*** LISTED RECORDS Section Begins ***
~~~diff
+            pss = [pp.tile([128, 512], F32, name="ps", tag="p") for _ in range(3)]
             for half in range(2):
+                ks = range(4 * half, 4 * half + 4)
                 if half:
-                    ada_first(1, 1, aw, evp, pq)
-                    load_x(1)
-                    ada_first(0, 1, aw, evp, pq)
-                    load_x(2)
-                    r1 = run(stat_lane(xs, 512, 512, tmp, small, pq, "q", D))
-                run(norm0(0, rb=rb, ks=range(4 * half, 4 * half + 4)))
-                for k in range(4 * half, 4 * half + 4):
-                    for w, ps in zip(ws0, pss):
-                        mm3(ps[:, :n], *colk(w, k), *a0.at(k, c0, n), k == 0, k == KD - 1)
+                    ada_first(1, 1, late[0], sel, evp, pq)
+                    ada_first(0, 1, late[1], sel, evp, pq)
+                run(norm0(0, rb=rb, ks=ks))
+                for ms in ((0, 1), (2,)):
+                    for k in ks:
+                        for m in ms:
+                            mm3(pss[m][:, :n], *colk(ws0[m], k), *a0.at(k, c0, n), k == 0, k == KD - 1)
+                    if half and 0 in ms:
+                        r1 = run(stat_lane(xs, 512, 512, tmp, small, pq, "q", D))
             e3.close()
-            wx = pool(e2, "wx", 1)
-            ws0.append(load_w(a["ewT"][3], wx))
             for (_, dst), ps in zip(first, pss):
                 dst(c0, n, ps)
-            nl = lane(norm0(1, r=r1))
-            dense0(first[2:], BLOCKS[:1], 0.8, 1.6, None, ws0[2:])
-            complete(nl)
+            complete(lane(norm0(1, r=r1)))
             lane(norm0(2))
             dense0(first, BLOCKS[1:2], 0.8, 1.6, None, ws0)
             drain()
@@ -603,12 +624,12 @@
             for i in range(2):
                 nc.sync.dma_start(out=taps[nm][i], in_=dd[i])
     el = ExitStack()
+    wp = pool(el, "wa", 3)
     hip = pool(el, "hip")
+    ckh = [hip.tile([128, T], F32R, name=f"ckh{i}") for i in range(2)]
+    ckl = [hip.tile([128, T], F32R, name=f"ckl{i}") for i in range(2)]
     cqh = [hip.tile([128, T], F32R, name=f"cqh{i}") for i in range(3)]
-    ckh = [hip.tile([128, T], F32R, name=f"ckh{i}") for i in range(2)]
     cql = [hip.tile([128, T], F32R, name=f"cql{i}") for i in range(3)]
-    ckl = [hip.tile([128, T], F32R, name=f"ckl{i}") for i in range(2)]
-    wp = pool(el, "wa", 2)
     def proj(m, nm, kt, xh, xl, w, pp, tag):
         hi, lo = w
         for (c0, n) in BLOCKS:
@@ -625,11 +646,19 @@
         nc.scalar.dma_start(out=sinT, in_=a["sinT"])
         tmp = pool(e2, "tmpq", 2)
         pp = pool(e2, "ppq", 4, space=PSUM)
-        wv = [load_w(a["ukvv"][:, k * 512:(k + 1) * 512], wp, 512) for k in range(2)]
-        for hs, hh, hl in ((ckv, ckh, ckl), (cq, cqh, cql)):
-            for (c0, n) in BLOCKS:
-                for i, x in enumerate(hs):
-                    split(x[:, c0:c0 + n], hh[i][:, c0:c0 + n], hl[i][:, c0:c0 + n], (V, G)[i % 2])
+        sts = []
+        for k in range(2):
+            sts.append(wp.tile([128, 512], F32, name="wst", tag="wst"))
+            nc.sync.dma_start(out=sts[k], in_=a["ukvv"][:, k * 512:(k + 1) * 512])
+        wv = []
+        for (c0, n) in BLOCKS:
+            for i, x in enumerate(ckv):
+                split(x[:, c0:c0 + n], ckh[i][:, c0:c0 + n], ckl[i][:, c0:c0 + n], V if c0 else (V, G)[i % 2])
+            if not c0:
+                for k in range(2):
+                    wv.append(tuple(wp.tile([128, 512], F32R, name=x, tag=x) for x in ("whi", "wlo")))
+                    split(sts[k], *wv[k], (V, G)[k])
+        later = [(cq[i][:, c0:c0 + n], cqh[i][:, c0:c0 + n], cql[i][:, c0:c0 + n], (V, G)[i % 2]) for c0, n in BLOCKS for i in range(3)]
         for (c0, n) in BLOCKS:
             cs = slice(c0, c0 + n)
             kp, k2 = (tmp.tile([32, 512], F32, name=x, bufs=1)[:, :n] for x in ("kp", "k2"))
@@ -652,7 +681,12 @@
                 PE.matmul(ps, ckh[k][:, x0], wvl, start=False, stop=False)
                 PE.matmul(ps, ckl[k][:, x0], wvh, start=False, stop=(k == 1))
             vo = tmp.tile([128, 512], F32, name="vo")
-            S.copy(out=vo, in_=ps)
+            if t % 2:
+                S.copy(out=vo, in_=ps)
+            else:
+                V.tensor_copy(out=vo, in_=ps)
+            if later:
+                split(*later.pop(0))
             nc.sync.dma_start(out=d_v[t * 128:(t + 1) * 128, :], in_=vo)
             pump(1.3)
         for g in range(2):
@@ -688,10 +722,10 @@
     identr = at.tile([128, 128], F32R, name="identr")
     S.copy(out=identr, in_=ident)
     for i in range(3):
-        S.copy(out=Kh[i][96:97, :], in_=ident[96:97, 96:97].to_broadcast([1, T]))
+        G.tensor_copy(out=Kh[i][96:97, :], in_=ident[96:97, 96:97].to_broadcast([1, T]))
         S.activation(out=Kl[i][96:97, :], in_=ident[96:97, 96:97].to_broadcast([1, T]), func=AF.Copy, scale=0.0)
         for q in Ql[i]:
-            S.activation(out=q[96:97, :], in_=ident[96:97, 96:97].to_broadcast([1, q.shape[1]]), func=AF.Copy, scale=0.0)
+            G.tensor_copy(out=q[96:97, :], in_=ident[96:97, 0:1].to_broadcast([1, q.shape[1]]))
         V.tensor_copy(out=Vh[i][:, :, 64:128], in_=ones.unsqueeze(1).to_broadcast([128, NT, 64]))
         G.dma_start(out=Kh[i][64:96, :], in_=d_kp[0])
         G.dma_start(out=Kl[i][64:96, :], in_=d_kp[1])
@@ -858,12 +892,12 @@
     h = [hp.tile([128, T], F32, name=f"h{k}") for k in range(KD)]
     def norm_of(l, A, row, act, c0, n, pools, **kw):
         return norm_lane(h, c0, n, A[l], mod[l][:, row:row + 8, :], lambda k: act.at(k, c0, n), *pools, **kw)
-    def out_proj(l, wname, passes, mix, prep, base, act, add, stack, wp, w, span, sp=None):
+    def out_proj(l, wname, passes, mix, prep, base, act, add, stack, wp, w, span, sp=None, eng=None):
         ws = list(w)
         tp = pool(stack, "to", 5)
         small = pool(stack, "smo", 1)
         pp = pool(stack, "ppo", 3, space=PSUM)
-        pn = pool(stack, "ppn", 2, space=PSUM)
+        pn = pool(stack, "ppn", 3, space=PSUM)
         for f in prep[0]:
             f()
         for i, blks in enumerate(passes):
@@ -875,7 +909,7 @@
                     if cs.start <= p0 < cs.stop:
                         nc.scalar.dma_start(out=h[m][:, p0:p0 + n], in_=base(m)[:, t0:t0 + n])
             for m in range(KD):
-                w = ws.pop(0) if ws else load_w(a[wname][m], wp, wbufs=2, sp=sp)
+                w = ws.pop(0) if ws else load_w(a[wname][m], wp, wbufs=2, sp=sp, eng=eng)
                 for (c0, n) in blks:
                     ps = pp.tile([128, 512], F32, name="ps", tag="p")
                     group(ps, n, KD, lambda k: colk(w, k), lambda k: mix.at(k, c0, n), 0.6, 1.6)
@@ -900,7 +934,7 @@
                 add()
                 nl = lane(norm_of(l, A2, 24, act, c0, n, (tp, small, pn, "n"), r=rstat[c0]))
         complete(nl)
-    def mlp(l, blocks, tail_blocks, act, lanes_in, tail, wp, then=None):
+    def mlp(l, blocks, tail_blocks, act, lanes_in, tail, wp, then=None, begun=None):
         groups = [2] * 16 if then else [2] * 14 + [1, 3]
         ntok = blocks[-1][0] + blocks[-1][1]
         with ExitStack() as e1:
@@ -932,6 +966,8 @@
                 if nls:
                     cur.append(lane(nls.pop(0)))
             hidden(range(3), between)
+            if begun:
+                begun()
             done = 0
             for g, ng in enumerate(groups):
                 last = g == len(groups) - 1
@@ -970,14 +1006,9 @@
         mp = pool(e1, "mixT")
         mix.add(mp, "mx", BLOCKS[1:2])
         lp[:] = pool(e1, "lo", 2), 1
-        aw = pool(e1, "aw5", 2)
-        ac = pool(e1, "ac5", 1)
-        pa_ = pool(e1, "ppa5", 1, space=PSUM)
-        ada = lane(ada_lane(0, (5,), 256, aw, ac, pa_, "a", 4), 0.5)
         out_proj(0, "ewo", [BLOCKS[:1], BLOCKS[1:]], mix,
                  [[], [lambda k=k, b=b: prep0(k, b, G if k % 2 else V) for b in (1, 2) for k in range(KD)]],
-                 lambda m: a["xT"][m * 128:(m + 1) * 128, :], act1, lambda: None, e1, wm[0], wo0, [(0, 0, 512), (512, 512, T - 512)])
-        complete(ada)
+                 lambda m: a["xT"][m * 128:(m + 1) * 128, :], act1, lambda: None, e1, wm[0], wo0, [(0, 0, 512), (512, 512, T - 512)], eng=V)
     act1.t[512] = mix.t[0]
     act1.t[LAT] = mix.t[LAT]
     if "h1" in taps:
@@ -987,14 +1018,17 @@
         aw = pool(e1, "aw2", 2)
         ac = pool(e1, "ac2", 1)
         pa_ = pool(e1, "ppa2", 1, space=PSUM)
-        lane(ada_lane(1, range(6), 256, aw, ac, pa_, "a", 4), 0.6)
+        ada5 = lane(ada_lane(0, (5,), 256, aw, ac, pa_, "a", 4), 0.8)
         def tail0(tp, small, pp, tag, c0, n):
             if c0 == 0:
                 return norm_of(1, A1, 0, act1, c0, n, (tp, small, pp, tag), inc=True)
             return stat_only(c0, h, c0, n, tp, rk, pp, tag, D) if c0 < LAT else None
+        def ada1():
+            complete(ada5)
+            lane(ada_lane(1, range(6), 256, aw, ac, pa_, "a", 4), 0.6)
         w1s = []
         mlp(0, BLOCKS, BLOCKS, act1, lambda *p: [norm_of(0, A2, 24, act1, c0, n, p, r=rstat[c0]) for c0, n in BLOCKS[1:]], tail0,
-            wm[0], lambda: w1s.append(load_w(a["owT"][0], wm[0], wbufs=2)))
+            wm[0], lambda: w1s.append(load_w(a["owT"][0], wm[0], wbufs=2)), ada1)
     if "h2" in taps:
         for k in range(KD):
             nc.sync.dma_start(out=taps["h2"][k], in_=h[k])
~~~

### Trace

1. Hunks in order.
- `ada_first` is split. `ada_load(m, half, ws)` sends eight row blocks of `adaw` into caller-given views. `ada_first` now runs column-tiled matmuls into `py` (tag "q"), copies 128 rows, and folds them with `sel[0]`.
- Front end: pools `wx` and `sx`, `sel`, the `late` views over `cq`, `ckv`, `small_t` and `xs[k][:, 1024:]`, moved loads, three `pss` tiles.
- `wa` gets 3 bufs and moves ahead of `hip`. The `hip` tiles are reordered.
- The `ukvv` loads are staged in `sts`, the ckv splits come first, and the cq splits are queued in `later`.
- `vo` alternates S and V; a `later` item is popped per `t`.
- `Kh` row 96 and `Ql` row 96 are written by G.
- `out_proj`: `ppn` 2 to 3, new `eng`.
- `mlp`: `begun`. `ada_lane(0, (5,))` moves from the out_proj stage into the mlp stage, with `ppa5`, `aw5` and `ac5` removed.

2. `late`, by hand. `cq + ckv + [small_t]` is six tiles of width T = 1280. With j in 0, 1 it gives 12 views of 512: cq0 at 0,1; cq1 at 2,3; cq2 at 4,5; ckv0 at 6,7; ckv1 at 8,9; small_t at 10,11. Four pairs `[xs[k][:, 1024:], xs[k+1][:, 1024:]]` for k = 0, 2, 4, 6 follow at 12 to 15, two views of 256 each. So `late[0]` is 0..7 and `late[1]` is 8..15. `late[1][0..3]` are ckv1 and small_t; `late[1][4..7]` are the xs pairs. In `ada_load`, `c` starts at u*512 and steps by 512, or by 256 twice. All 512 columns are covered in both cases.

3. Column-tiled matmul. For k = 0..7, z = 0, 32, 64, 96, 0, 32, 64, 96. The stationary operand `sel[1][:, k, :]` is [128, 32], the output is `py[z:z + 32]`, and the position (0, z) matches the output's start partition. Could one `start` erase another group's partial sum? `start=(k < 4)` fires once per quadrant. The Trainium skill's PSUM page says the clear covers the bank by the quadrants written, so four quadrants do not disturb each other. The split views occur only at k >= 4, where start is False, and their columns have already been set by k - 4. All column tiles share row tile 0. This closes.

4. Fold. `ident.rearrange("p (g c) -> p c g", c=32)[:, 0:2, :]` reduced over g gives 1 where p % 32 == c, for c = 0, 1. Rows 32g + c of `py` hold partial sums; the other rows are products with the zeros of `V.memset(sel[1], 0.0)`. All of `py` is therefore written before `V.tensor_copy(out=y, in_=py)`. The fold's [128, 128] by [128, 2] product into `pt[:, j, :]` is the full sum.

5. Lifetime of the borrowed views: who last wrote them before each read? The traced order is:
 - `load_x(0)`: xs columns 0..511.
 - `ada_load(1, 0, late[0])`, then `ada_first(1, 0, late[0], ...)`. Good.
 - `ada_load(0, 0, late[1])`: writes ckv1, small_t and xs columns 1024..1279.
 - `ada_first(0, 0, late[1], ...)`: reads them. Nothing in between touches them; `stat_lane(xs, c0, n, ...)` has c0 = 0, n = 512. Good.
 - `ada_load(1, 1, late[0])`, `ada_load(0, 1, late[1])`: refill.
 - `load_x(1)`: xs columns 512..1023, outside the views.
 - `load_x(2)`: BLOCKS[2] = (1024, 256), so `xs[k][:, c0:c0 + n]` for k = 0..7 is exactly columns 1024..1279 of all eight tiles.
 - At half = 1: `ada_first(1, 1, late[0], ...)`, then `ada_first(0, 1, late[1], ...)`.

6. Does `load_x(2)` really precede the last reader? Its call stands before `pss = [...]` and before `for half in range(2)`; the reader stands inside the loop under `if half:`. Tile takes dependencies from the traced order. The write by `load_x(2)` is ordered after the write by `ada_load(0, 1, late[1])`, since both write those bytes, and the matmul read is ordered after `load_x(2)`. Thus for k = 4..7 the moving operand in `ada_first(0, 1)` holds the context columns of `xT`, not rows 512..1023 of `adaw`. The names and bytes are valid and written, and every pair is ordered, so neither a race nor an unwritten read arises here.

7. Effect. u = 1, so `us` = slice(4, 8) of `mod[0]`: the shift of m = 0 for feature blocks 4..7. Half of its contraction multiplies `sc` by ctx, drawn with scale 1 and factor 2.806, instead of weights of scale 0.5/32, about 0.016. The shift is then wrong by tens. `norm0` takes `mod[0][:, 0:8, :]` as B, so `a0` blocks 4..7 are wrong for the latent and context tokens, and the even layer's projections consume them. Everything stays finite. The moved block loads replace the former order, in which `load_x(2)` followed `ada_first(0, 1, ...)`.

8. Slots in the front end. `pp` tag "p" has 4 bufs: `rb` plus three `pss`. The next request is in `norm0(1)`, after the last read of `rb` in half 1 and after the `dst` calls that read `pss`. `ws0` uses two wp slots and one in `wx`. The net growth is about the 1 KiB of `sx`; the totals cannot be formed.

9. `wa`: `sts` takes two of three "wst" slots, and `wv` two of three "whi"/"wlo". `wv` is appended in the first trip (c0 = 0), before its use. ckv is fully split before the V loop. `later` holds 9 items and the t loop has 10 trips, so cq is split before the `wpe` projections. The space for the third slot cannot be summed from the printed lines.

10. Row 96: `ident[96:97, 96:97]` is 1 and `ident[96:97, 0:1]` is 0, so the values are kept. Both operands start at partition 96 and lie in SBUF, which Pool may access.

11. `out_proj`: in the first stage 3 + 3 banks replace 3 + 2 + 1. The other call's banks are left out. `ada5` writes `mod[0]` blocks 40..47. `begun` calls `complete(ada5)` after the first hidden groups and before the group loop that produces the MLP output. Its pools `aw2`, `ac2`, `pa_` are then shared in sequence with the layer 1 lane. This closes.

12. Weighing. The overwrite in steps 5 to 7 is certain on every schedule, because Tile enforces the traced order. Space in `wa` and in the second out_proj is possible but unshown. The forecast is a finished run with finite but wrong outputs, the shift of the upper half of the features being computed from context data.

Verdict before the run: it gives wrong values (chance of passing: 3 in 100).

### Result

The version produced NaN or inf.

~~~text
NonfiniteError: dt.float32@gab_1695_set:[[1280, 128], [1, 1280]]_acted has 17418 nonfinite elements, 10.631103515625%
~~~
*** LISTED RECORDS Section Ends ***
Copy every line from the entries that contains the word "partition".

3. Column-tiled matmul. For k = 0..7, z = 0, 32, 64, 96, 0, 32, 64, 96. The stationary operand `sel[1][:, k, :]` is [128, 32], the output is `py[z:z + 32]`, and the position (0, z) matches the output's start partition. Could one `start` erase another group's partial sum? `start=(k < 4)` fires once per quadrant. The Trainium skill's PSUM page says the clear covers the bank by the quadrants written, so four quadrants do not disturb each other. The split views occur only at k >= 4, where start is False, and their columns have already been set by k - 4. All column tiles share row tile 0. This closes.
10. Row 96: `ident[96:97, 96:97]` is 1 and `ident[96:97, 0:1]` is 0, so the values are kept. Both operands start at partition 96 and lie in SBUF, which Pool may access.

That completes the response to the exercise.